● Task to complete
Beneath this instruction is a listing. Transcribe from it only the stretch from the line with "chain shortened.** Sums" through the line with "better than 2139.2.", both end lines included, exactly as written.
[Opening Exercise data section]
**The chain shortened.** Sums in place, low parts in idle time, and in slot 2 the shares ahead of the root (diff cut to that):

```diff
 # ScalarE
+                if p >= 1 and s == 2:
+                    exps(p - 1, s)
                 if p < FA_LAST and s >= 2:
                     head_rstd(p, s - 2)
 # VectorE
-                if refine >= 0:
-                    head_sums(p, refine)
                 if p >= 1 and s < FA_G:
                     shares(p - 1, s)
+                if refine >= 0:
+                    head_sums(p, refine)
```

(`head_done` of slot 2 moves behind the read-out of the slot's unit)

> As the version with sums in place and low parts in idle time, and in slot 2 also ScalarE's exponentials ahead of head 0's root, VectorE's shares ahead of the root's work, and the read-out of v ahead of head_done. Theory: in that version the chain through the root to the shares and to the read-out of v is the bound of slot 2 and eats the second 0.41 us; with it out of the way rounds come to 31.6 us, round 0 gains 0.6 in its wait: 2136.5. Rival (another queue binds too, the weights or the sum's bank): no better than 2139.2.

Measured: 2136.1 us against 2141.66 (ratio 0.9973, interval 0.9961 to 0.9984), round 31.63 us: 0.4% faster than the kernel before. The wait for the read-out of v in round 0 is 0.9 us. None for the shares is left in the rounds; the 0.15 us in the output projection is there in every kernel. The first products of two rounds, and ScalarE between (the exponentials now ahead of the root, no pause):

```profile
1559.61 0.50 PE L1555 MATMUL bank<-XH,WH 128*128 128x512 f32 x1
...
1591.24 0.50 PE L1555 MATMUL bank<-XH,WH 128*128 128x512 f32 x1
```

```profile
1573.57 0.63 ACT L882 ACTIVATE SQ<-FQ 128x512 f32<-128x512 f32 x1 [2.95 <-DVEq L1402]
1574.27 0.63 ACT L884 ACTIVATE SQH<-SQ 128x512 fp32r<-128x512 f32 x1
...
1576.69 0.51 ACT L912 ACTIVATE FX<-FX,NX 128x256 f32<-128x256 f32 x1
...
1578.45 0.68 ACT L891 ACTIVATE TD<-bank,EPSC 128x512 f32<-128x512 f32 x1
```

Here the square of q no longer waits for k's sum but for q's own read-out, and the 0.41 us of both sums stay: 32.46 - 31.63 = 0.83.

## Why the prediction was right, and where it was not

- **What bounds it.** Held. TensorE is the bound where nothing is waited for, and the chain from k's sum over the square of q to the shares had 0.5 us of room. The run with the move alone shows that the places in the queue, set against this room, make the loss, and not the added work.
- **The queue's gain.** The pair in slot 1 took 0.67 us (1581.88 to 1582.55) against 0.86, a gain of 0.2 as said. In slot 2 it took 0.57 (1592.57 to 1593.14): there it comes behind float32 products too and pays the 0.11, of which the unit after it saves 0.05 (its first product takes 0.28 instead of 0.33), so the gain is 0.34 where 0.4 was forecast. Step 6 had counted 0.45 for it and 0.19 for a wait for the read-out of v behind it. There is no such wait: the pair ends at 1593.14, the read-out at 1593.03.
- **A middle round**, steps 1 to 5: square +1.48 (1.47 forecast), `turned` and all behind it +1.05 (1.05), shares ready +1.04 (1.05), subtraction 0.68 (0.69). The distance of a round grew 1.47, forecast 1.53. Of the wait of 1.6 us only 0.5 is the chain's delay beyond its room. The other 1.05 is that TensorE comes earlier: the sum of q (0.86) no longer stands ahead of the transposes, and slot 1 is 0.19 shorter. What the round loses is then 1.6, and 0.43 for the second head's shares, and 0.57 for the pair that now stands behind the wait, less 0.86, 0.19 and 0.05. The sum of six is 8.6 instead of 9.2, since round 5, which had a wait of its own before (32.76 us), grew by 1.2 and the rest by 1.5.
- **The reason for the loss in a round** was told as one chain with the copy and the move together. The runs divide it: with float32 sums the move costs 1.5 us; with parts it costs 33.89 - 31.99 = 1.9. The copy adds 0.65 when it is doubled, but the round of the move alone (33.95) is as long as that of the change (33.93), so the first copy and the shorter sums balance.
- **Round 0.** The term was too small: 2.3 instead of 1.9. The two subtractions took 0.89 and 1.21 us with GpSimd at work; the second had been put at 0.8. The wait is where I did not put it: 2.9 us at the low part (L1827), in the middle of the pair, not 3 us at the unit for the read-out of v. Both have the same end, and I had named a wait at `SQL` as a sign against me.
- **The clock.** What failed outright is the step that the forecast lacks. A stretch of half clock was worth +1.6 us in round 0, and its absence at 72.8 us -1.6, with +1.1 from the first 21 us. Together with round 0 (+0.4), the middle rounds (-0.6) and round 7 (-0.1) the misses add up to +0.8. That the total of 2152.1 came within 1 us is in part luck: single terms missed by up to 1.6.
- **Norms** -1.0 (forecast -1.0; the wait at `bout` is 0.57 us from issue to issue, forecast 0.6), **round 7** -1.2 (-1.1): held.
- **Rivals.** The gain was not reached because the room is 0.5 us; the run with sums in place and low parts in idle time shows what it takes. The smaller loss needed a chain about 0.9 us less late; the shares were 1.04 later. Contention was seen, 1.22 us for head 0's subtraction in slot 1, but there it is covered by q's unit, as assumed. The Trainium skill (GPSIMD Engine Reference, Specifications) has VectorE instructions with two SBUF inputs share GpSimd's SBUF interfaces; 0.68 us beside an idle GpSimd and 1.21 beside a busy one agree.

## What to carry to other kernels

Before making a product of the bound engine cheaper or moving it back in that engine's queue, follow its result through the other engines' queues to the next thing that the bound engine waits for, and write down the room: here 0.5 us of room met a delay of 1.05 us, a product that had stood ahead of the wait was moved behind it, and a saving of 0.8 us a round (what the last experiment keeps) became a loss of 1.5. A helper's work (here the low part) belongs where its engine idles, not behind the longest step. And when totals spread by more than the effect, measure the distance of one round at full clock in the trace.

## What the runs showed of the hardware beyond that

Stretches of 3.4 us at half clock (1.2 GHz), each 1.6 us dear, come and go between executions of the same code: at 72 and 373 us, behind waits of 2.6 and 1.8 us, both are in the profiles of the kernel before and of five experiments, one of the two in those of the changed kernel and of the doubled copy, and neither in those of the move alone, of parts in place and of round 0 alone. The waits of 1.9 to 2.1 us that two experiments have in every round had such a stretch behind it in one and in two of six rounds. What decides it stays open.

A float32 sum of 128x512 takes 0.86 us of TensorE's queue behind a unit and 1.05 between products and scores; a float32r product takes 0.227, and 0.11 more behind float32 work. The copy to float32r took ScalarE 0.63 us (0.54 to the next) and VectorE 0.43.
[Closing Exercise data section]
[Opening Exercise data section]
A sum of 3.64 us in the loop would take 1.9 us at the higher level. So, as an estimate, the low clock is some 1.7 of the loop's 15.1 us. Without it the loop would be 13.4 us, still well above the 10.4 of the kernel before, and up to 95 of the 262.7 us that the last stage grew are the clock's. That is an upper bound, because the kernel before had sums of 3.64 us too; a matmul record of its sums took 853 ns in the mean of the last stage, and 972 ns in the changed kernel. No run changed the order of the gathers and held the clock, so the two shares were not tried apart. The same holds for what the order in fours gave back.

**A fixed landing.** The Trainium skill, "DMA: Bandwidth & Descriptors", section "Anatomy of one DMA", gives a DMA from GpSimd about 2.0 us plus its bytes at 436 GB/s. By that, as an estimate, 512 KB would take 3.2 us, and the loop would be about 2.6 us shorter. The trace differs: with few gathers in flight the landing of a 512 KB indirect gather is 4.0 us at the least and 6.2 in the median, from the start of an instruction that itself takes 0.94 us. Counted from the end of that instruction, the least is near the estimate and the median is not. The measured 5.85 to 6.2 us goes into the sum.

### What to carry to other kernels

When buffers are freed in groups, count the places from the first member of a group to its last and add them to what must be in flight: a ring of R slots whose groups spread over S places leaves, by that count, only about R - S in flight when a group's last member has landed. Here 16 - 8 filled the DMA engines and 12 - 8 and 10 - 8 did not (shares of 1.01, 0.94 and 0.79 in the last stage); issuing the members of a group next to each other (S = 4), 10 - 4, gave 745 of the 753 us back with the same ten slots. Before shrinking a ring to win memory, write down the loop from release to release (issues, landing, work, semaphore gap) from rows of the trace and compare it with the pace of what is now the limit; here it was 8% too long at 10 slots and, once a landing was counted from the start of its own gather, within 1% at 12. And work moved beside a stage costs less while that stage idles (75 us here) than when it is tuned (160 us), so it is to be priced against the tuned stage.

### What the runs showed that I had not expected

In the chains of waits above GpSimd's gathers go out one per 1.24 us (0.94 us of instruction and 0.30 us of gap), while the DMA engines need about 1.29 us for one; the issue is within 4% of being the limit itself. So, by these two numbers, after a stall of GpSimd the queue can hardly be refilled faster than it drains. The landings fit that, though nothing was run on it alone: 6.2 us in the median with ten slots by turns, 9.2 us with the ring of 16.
[Closing Exercise data section]
[Opening Exercise data section]
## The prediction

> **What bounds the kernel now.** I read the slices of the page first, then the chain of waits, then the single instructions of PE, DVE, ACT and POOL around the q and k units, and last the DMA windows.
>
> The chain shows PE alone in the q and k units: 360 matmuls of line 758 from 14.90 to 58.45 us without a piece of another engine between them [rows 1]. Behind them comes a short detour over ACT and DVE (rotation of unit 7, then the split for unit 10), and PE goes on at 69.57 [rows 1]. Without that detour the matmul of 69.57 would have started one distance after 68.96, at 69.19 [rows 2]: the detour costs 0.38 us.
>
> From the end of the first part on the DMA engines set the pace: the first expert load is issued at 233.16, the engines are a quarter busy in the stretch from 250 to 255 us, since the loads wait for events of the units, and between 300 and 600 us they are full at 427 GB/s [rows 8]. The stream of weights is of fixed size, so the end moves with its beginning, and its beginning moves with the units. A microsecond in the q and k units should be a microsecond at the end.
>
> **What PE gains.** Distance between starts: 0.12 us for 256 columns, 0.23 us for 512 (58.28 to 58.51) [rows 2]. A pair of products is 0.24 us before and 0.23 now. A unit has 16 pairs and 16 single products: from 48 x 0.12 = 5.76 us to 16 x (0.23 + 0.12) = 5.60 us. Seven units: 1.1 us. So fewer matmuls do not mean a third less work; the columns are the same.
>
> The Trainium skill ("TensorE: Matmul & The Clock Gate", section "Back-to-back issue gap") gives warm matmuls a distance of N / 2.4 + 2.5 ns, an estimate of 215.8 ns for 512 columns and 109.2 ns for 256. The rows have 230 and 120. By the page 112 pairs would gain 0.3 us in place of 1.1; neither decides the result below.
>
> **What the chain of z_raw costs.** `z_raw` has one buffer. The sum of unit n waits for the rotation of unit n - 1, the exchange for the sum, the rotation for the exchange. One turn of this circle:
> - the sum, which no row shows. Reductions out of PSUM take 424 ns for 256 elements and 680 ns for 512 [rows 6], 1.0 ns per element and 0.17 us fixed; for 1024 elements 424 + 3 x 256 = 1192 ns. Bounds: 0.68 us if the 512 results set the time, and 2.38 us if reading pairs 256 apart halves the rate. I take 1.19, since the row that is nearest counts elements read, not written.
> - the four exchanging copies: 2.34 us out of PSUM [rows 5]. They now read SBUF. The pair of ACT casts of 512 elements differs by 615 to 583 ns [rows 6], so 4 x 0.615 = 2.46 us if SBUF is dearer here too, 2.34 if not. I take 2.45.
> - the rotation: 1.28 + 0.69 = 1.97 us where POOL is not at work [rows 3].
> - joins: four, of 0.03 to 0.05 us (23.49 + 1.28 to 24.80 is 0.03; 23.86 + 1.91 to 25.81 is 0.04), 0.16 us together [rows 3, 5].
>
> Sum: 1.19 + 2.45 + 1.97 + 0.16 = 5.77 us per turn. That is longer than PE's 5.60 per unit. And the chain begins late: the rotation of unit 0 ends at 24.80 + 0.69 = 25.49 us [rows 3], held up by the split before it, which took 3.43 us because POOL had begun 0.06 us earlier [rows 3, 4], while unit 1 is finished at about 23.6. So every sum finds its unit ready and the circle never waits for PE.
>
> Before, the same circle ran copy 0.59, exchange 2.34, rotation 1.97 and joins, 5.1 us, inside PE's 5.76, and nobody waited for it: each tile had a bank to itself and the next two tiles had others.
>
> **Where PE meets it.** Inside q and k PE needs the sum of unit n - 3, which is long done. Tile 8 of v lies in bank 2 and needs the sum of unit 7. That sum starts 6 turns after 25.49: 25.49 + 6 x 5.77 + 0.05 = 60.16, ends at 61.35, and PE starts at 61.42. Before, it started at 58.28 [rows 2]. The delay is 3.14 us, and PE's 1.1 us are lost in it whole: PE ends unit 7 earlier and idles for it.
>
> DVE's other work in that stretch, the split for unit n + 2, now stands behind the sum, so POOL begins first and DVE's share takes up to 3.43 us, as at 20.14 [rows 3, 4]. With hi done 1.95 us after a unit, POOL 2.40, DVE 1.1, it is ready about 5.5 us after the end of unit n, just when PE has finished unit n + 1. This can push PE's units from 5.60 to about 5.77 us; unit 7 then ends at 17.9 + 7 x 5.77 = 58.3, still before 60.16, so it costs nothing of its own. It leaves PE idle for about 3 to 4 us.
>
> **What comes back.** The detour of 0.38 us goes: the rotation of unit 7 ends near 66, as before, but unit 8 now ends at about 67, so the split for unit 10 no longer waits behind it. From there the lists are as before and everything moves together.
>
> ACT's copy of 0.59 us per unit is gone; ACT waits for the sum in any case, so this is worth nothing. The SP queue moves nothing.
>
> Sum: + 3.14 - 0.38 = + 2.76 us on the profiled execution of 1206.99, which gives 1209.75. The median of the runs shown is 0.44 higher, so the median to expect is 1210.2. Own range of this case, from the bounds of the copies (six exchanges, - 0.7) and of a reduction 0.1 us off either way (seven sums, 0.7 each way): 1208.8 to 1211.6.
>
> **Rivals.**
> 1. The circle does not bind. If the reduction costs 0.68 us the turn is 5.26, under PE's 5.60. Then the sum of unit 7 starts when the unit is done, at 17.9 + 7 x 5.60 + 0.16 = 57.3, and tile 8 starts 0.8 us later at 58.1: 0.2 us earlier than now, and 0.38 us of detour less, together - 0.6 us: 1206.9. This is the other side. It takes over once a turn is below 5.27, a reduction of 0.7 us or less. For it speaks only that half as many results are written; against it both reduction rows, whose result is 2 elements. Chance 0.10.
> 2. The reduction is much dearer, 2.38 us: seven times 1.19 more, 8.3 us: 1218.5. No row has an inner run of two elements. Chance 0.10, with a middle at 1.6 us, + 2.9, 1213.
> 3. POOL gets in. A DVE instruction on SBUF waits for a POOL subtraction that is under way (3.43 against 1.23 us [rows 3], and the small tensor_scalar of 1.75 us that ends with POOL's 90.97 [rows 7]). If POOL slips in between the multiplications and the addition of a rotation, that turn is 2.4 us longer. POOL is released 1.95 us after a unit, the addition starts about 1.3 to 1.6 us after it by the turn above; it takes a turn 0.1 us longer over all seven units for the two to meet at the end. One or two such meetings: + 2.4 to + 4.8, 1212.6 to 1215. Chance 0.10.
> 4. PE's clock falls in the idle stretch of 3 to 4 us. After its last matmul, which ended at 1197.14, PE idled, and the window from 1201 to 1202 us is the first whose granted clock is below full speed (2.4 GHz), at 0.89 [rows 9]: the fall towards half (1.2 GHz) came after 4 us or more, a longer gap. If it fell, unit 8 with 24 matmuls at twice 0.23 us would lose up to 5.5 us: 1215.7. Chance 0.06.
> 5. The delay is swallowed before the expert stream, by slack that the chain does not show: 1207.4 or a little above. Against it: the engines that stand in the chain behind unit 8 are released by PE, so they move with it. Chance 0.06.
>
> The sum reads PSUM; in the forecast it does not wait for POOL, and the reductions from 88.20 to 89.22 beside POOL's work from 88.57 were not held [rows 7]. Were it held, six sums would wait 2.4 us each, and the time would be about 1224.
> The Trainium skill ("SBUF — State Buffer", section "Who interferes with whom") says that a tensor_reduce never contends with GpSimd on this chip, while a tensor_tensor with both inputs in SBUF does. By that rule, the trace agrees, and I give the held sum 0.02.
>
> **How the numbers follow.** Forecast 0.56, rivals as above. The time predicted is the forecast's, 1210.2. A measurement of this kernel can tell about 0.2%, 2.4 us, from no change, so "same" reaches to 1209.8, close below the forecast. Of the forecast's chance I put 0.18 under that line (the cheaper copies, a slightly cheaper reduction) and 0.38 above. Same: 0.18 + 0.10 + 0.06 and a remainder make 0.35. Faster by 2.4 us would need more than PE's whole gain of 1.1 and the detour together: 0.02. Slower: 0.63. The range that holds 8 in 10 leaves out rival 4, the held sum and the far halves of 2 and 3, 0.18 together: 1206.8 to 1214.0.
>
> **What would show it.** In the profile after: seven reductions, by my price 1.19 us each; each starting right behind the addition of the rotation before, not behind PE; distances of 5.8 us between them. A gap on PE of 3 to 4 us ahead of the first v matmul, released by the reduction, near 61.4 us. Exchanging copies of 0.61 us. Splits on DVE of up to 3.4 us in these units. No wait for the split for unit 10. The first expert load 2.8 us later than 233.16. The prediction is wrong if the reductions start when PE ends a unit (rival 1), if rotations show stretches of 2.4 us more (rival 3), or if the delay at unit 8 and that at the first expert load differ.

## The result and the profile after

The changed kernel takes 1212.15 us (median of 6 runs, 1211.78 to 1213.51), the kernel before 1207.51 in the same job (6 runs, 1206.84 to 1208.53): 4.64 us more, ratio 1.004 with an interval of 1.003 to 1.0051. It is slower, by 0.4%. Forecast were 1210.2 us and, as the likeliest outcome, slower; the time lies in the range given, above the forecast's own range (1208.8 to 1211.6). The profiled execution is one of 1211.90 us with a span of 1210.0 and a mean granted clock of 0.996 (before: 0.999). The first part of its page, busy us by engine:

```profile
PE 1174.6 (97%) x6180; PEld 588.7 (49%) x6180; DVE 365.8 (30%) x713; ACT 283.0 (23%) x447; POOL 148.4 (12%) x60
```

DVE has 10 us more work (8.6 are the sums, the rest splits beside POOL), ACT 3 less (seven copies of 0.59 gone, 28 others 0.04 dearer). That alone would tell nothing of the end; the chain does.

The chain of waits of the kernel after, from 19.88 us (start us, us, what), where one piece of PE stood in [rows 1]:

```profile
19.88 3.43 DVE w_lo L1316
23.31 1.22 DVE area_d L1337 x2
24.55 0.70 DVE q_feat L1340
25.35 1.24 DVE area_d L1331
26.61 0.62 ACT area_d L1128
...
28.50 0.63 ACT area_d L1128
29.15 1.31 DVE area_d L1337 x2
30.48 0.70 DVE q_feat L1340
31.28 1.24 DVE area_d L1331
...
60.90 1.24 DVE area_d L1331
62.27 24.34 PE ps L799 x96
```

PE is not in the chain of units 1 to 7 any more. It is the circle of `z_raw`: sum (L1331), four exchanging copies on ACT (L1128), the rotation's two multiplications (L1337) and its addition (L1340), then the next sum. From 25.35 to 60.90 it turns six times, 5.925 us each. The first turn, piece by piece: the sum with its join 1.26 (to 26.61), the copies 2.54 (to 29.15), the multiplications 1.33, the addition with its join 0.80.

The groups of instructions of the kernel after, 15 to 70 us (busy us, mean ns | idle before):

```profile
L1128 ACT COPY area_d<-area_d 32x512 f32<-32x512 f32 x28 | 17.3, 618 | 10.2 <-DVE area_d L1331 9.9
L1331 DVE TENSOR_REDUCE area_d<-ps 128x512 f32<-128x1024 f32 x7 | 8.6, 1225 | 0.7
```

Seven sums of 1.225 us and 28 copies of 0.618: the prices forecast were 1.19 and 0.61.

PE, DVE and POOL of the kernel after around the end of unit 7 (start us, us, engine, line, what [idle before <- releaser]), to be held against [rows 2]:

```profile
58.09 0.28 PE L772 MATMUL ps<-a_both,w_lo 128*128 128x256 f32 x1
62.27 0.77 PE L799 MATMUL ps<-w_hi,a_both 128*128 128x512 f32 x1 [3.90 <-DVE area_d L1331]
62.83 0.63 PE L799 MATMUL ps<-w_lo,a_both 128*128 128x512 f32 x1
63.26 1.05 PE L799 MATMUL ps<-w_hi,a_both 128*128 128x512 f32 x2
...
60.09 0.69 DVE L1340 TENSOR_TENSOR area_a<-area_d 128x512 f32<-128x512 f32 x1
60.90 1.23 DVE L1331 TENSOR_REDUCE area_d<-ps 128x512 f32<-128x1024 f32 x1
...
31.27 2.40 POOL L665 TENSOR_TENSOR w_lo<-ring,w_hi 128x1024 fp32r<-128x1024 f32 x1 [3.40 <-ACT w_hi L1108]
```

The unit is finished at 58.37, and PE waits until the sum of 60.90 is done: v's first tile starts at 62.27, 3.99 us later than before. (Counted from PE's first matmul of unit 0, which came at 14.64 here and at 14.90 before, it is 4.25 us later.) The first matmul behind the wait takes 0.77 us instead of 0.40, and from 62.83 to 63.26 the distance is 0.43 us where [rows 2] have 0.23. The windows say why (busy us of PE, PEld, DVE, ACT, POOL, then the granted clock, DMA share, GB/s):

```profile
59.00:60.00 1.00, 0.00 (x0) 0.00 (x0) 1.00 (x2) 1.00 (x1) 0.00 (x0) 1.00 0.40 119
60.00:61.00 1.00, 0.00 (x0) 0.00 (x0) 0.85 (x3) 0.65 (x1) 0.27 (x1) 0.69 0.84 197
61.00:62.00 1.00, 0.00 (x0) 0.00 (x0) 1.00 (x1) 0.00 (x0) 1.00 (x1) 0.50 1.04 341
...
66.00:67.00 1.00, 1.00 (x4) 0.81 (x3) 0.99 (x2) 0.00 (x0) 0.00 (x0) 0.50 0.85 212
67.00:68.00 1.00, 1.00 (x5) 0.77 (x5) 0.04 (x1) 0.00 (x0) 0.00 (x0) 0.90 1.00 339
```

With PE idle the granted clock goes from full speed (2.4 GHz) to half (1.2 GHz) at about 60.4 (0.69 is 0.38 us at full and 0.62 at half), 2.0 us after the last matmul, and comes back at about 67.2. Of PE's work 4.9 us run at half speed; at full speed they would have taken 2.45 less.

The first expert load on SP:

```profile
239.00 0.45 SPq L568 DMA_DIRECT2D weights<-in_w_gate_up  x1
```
[Closing Exercise data section]
● Expected output
**The chain shortened.** Sums in place, low parts in idle time, and in slot 2 the shares ahead of the root (diff cut to that):

```diff
 # ScalarE
+                if p >= 1 and s == 2:
+                    exps(p - 1, s)
                 if p < FA_LAST and s >= 2:
                     head_rstd(p, s - 2)
 # VectorE
-                if refine >= 0:
-                    head_sums(p, refine)
                 if p >= 1 and s < FA_G:
                     shares(p - 1, s)
+                if refine >= 0:
+                    head_sums(p, refine)
```

(`head_done` of slot 2 moves behind the read-out of the slot's unit)

> As the version with sums in place and low parts in idle time, and in slot 2 also ScalarE's exponentials ahead of head 0's root, VectorE's shares ahead of the root's work, and the read-out of v ahead of head_done. Theory: in that version the chain through the root to the shares and to the read-out of v is the bound of slot 2 and eats the second 0.41 us; with it out of the way rounds come to 31.6 us, round 0 gains 0.6 in its wait: 2136.5. Rival (another queue binds too, the weights or the sum's bank): no better than 2139.2.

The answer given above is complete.